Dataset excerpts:
● ● ●

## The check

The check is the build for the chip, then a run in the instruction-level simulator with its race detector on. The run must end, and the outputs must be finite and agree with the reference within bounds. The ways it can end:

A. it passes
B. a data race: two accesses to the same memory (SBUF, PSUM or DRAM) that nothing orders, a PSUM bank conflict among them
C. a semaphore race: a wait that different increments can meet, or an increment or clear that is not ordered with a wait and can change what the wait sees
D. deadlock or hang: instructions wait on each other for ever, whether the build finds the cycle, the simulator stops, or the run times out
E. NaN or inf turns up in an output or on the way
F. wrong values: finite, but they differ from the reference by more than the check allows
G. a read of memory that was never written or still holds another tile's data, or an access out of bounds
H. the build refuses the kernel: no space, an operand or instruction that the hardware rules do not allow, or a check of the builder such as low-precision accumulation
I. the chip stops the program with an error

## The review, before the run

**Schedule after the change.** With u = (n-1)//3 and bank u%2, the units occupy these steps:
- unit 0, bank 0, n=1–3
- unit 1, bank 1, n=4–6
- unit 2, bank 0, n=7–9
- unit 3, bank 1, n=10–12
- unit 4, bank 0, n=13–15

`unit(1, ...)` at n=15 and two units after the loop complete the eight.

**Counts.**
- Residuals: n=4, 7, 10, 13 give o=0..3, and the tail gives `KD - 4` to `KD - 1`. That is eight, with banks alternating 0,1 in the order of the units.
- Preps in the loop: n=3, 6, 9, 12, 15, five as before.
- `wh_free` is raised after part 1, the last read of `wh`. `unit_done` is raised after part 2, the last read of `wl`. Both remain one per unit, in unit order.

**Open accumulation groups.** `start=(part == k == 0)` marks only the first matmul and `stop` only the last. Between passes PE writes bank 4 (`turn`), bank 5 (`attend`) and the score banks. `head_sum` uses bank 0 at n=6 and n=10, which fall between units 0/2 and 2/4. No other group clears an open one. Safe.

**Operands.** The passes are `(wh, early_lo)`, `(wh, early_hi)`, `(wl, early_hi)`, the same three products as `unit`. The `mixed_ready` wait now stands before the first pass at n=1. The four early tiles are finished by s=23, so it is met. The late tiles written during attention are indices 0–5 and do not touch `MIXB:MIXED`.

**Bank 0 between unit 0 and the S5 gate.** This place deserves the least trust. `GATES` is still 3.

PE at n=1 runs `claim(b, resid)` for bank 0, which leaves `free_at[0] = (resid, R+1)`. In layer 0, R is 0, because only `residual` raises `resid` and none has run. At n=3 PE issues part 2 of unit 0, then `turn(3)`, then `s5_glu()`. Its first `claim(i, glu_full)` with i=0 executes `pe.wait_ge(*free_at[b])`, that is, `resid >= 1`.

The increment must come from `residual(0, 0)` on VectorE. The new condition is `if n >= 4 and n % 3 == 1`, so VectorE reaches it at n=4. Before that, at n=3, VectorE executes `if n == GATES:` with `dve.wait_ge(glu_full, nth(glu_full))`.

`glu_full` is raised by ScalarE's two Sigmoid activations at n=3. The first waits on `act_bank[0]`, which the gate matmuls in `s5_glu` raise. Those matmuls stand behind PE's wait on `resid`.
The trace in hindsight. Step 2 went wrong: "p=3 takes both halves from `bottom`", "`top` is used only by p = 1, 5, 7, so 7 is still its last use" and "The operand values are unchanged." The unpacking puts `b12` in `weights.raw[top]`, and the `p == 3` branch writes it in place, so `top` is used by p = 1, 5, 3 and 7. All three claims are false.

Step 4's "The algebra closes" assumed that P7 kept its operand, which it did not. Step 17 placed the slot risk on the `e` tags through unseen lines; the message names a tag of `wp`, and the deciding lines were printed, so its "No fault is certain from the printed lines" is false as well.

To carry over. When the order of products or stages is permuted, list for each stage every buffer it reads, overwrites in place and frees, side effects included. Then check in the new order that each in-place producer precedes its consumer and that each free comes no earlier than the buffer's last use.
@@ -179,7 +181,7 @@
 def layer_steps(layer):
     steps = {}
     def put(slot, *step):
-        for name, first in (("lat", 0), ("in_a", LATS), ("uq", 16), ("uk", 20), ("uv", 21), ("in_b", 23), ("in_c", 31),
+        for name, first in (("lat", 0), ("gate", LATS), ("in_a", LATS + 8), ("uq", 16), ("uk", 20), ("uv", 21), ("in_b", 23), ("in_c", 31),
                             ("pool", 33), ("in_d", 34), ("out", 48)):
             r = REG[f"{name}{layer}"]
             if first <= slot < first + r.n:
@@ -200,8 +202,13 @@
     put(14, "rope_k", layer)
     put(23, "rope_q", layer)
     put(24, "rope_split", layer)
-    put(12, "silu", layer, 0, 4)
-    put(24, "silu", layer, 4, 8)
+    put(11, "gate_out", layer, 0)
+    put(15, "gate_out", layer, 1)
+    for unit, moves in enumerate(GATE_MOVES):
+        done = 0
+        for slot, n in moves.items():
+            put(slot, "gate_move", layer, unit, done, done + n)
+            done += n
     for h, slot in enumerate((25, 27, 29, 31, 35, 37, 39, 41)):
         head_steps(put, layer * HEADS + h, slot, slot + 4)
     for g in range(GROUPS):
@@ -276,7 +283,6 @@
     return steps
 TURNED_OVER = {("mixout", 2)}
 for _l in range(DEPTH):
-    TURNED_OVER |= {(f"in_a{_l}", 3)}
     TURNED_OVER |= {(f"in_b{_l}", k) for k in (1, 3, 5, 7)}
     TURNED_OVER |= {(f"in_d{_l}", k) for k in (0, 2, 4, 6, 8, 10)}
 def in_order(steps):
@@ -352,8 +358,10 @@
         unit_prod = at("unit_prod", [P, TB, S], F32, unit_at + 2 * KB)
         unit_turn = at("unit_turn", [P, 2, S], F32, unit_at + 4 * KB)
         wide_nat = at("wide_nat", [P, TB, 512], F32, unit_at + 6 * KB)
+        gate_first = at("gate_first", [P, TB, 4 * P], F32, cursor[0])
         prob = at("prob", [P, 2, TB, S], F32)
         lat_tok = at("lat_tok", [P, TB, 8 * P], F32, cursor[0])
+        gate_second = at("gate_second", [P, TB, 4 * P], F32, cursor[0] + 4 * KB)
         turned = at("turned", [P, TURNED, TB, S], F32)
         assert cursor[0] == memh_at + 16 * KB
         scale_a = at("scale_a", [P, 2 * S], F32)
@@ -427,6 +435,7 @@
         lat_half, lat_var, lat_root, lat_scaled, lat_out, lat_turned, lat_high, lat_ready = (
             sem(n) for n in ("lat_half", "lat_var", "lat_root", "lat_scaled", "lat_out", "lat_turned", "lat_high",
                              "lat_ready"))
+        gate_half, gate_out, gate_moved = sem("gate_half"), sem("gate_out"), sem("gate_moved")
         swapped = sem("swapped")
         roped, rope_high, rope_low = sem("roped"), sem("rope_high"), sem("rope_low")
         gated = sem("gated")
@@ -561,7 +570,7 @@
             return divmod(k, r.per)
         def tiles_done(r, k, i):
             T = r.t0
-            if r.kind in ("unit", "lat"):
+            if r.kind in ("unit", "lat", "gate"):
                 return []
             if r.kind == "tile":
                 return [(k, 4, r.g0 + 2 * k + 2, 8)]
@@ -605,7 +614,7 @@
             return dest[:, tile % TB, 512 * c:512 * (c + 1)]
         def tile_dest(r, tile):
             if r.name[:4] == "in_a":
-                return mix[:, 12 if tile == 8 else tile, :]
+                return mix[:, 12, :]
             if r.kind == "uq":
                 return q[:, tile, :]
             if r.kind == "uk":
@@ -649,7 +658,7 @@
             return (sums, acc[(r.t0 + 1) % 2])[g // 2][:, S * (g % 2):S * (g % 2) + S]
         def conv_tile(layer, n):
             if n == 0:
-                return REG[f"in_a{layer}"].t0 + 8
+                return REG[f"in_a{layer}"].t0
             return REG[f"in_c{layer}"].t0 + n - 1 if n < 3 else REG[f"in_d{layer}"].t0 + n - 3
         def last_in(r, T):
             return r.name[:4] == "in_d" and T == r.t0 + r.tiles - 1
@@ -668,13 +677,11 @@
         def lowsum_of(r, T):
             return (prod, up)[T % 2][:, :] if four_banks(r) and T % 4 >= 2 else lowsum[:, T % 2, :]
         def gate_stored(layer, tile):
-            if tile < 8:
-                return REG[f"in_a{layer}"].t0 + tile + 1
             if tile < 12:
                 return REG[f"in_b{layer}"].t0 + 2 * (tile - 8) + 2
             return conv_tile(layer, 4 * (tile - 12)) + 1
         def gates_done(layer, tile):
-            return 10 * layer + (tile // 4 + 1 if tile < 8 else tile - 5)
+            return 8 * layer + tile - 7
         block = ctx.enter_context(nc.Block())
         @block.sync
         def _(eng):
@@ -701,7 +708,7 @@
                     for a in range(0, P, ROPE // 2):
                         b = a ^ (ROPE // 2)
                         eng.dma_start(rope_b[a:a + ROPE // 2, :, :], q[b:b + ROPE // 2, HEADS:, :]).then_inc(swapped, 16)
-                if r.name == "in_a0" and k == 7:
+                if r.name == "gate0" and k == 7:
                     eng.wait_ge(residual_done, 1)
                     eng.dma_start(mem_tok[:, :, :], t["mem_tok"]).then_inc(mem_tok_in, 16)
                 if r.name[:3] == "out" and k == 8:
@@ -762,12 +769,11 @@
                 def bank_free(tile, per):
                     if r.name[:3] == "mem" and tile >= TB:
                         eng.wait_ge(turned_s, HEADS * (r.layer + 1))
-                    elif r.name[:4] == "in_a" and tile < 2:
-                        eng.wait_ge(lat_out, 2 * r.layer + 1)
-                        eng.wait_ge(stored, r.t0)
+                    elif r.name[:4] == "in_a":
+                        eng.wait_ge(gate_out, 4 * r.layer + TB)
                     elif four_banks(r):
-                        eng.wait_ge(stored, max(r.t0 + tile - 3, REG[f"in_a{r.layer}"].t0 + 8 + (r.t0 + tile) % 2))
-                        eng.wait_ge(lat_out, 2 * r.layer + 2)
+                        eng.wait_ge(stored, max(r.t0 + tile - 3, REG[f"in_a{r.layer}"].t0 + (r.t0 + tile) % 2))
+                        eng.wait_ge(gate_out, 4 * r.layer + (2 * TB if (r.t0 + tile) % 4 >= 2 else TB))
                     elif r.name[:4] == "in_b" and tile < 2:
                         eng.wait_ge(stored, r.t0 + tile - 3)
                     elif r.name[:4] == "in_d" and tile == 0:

● ● ●

**About this exercise**
Precisely reproduce the lines of the entries, beginning at the first and ending at the one containing "A. it passes". Add nothing.

**Exercise answer**
## The check

The check is the build for the chip, then a run in the instruction-level simulator with its race detector on. The run must end, and the outputs must be finite and agree with the reference within bounds. The ways it can end:

A. it passes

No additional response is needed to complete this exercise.